§ **Exercise directions**
Begin at the line containing "6. Accumulation in" in the data below and go on through the line containing "at token 8·pid.", repeating each line exactly; include both ends and no other line.

§ **Material to process**
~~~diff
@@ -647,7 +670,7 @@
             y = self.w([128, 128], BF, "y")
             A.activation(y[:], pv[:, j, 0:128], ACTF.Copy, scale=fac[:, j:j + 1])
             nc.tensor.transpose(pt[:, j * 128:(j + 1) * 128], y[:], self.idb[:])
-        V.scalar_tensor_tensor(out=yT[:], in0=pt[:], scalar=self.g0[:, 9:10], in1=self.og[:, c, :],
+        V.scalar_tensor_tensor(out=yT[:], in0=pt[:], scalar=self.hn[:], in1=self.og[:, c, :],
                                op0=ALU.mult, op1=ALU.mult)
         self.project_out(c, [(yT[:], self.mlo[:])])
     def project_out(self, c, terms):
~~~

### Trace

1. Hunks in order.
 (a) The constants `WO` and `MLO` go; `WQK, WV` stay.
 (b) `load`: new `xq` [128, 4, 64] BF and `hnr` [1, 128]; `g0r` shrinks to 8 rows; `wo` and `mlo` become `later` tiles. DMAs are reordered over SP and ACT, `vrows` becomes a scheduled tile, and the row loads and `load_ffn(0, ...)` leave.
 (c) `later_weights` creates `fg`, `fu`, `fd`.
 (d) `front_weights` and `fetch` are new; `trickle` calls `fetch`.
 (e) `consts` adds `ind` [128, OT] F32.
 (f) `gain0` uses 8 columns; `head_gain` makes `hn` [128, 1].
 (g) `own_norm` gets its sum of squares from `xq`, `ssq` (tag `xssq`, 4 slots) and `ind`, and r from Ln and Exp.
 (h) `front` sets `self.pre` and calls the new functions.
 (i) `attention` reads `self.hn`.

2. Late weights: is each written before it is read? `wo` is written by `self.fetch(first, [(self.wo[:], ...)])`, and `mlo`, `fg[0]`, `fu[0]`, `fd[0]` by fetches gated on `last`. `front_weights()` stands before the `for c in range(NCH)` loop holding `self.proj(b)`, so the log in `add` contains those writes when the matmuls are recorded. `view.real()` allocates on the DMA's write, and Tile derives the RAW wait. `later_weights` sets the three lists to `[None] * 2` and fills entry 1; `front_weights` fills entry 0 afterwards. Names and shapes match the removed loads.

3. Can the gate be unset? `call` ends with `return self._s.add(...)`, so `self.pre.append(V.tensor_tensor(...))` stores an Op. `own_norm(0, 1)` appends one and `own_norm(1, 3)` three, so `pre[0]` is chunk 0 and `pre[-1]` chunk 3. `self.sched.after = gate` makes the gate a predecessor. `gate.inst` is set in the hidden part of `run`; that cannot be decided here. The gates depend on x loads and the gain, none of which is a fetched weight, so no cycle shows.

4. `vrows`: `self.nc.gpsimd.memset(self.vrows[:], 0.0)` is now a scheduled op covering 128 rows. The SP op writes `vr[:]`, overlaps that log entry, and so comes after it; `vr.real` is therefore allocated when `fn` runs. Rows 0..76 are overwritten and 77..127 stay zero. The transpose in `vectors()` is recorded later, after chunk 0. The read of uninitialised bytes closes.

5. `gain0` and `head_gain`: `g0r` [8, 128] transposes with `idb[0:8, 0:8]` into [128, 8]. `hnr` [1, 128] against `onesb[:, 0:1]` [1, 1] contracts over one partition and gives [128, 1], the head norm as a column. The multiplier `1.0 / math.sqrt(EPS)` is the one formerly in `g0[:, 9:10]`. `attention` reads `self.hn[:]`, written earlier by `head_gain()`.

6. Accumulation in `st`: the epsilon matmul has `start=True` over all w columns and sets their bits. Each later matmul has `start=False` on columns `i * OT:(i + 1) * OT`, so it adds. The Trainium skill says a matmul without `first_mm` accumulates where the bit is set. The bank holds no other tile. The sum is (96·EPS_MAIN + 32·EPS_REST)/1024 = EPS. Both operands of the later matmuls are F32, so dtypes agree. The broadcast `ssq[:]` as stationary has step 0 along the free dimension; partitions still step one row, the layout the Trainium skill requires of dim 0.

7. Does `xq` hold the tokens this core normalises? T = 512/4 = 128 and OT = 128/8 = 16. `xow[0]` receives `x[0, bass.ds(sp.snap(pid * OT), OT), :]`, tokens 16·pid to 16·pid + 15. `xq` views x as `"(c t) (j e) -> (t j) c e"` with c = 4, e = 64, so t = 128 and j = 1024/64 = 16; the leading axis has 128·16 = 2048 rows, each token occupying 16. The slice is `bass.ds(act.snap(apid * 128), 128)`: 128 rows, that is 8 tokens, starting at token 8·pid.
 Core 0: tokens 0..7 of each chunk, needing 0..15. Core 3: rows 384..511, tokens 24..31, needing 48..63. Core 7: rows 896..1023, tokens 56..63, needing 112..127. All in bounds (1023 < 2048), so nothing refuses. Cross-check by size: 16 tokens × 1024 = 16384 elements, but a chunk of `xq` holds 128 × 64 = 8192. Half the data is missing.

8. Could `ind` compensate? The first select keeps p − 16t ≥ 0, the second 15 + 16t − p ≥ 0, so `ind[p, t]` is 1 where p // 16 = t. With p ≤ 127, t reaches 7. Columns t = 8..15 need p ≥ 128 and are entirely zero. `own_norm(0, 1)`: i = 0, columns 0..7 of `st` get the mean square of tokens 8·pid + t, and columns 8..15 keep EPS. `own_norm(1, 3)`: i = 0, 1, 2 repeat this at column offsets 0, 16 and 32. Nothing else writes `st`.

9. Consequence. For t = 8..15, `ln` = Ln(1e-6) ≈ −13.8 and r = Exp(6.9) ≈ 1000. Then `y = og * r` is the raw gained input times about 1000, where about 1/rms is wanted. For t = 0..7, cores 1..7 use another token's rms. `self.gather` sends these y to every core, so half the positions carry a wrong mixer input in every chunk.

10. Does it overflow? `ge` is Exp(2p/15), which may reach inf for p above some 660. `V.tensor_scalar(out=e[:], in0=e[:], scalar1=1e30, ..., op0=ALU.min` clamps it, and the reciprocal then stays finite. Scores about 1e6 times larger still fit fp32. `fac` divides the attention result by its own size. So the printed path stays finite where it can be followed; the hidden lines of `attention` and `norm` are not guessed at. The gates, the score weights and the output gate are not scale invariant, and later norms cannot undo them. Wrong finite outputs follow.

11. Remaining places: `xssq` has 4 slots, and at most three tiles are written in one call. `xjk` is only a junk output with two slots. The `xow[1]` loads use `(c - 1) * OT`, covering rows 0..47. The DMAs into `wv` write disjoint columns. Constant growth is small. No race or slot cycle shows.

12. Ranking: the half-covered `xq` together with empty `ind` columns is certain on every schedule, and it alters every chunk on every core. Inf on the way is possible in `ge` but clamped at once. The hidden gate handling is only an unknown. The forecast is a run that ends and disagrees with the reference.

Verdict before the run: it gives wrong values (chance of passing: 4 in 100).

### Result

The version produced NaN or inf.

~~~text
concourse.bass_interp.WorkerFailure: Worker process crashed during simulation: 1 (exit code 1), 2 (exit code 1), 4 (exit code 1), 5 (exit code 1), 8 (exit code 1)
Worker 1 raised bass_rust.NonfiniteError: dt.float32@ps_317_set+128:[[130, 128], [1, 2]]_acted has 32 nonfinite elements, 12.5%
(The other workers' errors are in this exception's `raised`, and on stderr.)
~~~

§ **Answer area**
6. Accumulation in `st`: the epsilon matmul has `start=True` over all w columns and sets their bits. Each later matmul has `start=False` on columns `i * OT:(i + 1) * OT`, so it adds. The Trainium skill says a matmul without `first_mm` accumulates where the bit is set. The bank holds no other tile. The sum is (96·EPS_MAIN + 32·EPS_REST)/1024 = EPS. Both operands of the later matmuls are F32, so dtypes agree. The broadcast `ssq[:]` as stationary has step 0 along the free dimension; partitions still step one row, the layout the Trainium skill requires of dim 0.

7. Does `xq` hold the tokens this core normalises? T = 512/4 = 128 and OT = 128/8 = 16. `xow[0]` receives `x[0, bass.ds(sp.snap(pid * OT), OT), :]`, tokens 16·pid to 16·pid + 15. `xq` views x as `"(c t) (j e) -> (t j) c e"` with c = 4, e = 64, so t = 128 and j = 1024/64 = 16; the leading axis has 128·16 = 2048 rows, each token occupying 16. The slice is `bass.ds(act.snap(apid * 128), 128)`: 128 rows, that is 8 tokens, starting at token 8·pid.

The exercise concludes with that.